• Problem to work on
A single number is the whole answer: the count of lines in the records where "before" occurs.
Segment Start: Entries supplied
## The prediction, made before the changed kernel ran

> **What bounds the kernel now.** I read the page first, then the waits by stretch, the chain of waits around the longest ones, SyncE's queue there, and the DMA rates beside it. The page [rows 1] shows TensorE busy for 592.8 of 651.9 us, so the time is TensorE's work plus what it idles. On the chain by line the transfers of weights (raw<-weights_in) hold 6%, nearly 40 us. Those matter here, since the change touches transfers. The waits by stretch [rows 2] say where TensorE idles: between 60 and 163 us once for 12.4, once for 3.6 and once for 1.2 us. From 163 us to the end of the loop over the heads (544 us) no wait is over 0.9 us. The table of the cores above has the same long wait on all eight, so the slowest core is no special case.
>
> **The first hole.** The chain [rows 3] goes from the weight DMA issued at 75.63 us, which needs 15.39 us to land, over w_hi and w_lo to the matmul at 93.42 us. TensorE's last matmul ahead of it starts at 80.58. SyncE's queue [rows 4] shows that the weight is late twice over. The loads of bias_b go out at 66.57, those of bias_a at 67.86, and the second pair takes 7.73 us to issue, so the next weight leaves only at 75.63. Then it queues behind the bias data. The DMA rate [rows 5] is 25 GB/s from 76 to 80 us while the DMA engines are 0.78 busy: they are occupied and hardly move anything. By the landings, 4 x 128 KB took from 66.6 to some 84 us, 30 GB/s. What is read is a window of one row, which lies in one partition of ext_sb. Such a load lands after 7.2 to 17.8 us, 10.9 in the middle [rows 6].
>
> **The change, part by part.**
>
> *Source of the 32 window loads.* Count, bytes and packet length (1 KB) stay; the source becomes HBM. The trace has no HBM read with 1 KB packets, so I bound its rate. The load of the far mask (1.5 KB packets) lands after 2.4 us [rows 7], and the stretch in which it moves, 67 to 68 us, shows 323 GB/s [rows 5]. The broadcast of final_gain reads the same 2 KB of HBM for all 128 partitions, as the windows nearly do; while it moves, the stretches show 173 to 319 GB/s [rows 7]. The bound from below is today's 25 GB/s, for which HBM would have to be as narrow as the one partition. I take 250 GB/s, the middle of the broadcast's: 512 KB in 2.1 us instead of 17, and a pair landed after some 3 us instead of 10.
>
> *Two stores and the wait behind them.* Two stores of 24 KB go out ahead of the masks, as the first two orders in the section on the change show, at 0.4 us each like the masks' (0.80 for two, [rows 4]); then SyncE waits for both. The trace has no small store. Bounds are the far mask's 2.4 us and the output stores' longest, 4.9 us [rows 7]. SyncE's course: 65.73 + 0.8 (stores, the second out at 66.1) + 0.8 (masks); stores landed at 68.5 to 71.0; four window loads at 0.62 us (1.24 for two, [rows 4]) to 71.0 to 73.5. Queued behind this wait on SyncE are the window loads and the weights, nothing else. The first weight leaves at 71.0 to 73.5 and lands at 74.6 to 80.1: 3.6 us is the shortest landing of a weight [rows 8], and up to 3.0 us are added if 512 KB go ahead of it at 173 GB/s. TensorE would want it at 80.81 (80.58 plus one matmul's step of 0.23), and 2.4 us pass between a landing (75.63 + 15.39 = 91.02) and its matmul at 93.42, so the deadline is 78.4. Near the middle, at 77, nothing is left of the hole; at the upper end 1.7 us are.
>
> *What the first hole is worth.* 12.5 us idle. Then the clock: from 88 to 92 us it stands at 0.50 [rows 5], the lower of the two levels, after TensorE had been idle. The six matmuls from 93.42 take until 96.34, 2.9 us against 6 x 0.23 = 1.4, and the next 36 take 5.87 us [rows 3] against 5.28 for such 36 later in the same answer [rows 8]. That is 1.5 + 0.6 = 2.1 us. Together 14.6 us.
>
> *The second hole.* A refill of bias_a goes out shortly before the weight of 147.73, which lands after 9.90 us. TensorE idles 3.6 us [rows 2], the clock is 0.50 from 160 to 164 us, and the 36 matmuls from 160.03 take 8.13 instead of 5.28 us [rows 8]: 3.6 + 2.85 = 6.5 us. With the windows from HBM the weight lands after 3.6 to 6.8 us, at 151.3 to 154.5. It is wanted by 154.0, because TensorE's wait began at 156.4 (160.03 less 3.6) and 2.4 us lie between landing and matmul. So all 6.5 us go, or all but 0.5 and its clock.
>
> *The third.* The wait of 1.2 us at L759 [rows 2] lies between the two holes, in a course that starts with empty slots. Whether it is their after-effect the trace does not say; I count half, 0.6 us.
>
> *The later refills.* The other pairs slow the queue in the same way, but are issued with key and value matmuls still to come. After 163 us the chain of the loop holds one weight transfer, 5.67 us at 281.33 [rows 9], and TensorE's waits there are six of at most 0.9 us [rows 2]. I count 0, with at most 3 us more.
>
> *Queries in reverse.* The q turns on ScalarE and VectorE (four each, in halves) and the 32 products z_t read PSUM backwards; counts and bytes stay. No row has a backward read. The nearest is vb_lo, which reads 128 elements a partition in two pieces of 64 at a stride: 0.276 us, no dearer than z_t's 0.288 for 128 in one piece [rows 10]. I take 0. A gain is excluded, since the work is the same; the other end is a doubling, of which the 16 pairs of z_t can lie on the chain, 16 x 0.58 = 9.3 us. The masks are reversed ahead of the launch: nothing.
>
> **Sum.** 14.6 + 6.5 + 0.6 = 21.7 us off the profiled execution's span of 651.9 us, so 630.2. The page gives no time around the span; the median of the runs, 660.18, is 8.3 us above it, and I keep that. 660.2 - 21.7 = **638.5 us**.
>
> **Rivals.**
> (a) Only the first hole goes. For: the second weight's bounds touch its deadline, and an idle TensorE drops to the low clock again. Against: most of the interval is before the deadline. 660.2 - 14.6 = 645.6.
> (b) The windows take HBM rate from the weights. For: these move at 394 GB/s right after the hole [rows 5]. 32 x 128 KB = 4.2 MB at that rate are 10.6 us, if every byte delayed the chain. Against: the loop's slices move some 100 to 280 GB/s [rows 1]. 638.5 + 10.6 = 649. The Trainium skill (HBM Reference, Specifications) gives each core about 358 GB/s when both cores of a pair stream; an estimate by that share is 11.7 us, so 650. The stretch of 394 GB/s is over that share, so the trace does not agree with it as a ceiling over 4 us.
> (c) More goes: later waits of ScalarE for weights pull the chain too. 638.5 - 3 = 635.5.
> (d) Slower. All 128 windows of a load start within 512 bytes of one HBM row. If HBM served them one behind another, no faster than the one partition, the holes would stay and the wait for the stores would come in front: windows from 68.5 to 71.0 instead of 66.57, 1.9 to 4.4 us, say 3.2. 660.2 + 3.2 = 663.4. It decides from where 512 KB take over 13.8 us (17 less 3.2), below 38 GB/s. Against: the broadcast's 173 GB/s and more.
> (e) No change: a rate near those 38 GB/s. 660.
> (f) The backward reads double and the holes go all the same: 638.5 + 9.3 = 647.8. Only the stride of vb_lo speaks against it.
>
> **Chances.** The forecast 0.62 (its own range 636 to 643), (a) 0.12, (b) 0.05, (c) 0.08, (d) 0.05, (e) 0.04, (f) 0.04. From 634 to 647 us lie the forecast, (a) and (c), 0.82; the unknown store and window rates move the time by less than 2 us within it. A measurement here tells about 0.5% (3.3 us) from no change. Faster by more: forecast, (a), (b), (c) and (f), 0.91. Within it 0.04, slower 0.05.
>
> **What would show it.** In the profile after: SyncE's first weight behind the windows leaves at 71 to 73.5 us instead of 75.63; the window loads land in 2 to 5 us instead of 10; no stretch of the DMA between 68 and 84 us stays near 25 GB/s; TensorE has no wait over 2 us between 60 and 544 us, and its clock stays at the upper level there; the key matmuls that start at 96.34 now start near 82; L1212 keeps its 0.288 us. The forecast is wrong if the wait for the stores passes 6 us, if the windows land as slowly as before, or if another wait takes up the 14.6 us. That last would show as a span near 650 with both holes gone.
Segment End: Entries supplied
• Result of this exercise
4